◆ Available records:
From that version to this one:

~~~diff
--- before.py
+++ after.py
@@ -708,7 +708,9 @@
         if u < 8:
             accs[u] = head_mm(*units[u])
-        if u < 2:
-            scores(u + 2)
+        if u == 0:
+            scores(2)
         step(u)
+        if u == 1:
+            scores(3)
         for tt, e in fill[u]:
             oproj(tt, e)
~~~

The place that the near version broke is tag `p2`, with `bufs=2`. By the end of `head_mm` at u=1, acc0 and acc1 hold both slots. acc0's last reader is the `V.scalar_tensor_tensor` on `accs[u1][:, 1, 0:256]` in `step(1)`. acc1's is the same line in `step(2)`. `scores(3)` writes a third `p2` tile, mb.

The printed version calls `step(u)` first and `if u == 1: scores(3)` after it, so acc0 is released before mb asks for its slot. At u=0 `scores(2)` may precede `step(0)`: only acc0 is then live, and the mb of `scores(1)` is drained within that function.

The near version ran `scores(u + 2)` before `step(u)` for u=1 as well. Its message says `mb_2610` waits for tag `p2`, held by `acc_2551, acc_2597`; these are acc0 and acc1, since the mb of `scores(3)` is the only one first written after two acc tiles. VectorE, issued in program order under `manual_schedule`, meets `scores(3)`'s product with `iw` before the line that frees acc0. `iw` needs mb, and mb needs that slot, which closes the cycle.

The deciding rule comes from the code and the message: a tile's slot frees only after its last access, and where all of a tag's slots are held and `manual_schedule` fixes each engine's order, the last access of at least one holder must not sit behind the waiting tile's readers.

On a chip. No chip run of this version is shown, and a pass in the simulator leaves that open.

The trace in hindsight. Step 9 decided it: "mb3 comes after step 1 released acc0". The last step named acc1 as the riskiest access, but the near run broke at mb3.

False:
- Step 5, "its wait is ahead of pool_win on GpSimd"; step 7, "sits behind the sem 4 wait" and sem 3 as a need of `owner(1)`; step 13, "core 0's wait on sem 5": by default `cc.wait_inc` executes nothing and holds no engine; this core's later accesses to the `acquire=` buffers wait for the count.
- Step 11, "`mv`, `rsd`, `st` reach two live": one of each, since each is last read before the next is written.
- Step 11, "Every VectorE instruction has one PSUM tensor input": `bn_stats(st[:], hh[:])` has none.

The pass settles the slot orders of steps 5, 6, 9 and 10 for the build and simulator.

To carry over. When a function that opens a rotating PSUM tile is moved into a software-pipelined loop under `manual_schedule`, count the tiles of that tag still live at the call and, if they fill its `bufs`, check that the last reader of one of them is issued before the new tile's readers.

---

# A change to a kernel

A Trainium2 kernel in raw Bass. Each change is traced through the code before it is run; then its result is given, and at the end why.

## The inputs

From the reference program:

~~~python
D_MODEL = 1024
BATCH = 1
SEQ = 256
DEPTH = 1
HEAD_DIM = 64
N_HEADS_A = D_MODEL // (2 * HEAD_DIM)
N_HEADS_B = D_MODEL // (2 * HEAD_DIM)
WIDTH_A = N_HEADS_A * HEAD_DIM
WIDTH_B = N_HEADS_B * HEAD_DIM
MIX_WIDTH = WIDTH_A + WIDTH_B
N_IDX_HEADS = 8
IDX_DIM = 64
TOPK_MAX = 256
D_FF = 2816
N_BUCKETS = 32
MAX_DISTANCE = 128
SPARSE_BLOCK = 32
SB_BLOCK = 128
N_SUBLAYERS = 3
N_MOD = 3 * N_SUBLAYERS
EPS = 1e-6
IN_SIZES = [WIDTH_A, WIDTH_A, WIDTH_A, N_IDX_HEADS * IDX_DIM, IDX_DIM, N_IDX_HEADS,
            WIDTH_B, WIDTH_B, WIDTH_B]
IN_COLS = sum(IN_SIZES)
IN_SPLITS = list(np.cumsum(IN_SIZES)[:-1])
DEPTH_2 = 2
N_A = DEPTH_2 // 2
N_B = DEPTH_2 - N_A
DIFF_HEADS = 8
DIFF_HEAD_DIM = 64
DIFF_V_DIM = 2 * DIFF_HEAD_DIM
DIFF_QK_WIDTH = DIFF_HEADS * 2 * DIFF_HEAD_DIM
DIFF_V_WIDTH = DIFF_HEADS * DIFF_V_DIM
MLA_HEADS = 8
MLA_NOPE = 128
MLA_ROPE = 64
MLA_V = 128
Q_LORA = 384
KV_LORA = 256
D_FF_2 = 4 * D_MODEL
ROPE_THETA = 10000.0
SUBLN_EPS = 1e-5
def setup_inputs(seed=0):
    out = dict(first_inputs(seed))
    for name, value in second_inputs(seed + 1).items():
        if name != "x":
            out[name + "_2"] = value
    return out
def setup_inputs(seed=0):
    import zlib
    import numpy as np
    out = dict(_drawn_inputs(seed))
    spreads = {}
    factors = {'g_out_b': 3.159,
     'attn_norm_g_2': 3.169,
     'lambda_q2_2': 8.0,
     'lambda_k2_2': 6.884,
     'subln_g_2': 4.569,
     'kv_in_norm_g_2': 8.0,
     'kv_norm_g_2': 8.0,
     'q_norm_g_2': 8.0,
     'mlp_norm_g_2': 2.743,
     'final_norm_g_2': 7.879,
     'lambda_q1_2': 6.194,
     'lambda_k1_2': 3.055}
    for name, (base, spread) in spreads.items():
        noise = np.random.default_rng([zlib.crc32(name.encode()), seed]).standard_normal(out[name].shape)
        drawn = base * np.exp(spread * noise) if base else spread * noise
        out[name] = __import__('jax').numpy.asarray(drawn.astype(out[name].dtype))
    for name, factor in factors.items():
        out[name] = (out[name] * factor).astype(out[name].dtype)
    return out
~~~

◆ Requirement:
Pull out each line of the records holding the string "broke".

◆ Exercise output:
The place that the near version broke is tag `p2`, with `bufs=2`. By the end of `head_mm` at u=1, acc0 and acc1 hold both slots. acc0's last reader is the `V.scalar_tensor_tensor` on `accs[u1][:, 1, 0:256]` in `step(1)`. acc1's is the same line in `step(2)`. `scores(3)` writes a third `p2` tile, mb.
The trace in hindsight. Step 9 decided it: "mb3 comes after step 1 released acc0". The last step named acc1 as the riskiest access, but the near run broke at mb3.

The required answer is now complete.